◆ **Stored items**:

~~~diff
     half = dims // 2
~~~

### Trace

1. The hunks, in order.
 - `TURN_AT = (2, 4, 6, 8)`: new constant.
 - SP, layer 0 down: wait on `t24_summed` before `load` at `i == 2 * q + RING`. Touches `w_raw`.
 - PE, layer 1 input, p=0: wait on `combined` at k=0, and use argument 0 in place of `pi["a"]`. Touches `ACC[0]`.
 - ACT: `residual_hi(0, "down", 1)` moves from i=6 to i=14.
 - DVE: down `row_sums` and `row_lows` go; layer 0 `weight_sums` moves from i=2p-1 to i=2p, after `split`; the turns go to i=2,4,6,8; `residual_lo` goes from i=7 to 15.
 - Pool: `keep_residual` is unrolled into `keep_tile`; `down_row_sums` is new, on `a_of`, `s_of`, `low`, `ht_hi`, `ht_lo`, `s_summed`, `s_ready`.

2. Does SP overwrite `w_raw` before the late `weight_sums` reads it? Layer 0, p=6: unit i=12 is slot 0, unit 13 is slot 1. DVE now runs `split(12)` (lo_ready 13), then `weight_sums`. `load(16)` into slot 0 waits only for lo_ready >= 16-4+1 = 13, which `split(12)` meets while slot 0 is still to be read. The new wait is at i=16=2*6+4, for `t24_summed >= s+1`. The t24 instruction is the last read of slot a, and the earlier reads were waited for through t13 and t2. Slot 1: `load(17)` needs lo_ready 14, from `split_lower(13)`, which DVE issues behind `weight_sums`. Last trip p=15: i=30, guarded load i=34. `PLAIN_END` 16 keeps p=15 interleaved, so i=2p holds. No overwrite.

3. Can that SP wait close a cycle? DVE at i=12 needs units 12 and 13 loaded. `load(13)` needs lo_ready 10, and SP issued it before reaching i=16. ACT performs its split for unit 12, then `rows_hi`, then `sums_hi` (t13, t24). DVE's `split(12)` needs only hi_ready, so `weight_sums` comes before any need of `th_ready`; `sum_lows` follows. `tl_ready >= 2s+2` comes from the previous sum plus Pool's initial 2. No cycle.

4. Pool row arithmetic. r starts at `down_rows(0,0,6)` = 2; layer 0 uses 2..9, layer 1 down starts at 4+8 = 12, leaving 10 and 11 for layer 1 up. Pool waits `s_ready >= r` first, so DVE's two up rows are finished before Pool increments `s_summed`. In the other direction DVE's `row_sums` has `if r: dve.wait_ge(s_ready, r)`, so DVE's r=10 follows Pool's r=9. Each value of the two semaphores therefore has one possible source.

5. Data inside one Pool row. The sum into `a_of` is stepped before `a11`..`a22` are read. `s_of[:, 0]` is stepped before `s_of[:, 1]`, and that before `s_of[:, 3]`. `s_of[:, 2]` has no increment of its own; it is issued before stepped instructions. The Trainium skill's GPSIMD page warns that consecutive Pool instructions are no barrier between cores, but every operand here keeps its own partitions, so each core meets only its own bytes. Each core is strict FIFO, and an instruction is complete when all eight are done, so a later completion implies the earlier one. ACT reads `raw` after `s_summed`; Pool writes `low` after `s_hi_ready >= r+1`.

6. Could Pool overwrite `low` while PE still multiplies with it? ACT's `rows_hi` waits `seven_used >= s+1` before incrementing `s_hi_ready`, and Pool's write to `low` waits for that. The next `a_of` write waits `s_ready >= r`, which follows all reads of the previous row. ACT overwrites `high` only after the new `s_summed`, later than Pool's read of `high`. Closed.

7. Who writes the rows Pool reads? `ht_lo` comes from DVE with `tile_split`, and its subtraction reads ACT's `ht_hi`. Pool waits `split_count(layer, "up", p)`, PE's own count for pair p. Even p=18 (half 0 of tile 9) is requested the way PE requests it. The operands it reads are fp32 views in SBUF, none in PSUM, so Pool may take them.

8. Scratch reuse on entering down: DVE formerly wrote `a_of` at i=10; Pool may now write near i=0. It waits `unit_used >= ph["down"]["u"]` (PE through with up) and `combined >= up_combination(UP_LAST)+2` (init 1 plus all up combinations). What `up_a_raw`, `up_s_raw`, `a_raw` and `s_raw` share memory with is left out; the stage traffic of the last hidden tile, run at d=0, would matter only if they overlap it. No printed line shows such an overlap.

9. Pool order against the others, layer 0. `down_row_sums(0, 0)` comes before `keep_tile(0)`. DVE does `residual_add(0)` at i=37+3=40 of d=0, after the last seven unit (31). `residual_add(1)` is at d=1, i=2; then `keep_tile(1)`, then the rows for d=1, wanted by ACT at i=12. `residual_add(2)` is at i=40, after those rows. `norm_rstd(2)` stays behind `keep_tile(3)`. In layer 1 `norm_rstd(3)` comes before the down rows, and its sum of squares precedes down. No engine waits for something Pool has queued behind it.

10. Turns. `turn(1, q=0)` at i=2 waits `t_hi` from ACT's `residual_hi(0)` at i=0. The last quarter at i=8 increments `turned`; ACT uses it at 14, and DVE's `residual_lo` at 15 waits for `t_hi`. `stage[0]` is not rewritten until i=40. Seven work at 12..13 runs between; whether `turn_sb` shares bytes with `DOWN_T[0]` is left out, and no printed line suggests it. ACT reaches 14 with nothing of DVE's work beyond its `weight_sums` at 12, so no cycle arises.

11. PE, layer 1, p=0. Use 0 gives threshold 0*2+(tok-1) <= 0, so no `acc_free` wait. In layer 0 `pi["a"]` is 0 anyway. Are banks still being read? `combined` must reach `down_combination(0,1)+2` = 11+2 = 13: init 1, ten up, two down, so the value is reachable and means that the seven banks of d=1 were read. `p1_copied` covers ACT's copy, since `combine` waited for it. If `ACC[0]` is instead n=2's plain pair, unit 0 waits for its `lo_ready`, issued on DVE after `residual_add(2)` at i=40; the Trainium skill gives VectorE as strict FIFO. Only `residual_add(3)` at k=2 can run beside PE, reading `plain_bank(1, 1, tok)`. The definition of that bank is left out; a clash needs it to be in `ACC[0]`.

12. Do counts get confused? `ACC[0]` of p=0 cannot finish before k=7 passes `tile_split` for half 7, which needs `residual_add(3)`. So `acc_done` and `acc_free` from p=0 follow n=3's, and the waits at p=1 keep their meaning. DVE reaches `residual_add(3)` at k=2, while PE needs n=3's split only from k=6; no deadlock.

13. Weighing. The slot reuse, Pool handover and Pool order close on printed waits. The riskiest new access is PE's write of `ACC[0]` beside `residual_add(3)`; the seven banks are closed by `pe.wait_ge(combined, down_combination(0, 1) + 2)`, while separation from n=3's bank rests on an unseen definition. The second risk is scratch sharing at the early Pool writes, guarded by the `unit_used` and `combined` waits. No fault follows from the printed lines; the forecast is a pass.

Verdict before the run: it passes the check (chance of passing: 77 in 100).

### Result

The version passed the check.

◆ **WHAT IS EXPECTED**:
Retrieve each line of the data in which the word "comes" can be found.

◆ **RESPONSE TO THIS EXERCISE**:
3. Can that SP wait close a cycle? DVE at i=12 needs units 12 and 13 loaded. `load(13)` needs lo_ready 10, and SP issued it before reaching i=16. ACT performs its split for unit 12, then `rows_hi`, then `sums_hi` (t13, t24). DVE's `split(12)` needs only hi_ready, so `weight_sums` comes before any need of `th_ready`; `sum_lows` follows. `tl_ready >= 2s+2` comes from the previous sum plus Pool's initial 2. No cycle.
7. Who writes the rows Pool reads? `ht_lo` comes from DVE with `tile_split`, and its subtraction reads ACT's `ht_hi`. Pool waits `split_count(layer, "up", p)`, PE's own count for pair p. Even p=18 (half 0 of tile 9) is requested the way PE requests it. The operands it reads are fp32 views in SBUF, none in PSUM, so Pool may take them.
9. Pool order against the others, layer 0. `down_row_sums(0, 0)` comes before `keep_tile(0)`. DVE does `residual_add(0)` at i=37+3=40 of d=0, after the last seven unit (31). `residual_add(1)` is at d=1, i=2; then `keep_tile(1)`, then the rows for d=1, wanted by ACT at i=12. `residual_add(2)` is at i=40, after those rows. `norm_rstd(2)` stays behind `keep_tile(3)`. In layer 1 `norm_rstd(3)` comes before the down rows, and its sum of squares precedes down. No engine waits for something Pool has queued behind it.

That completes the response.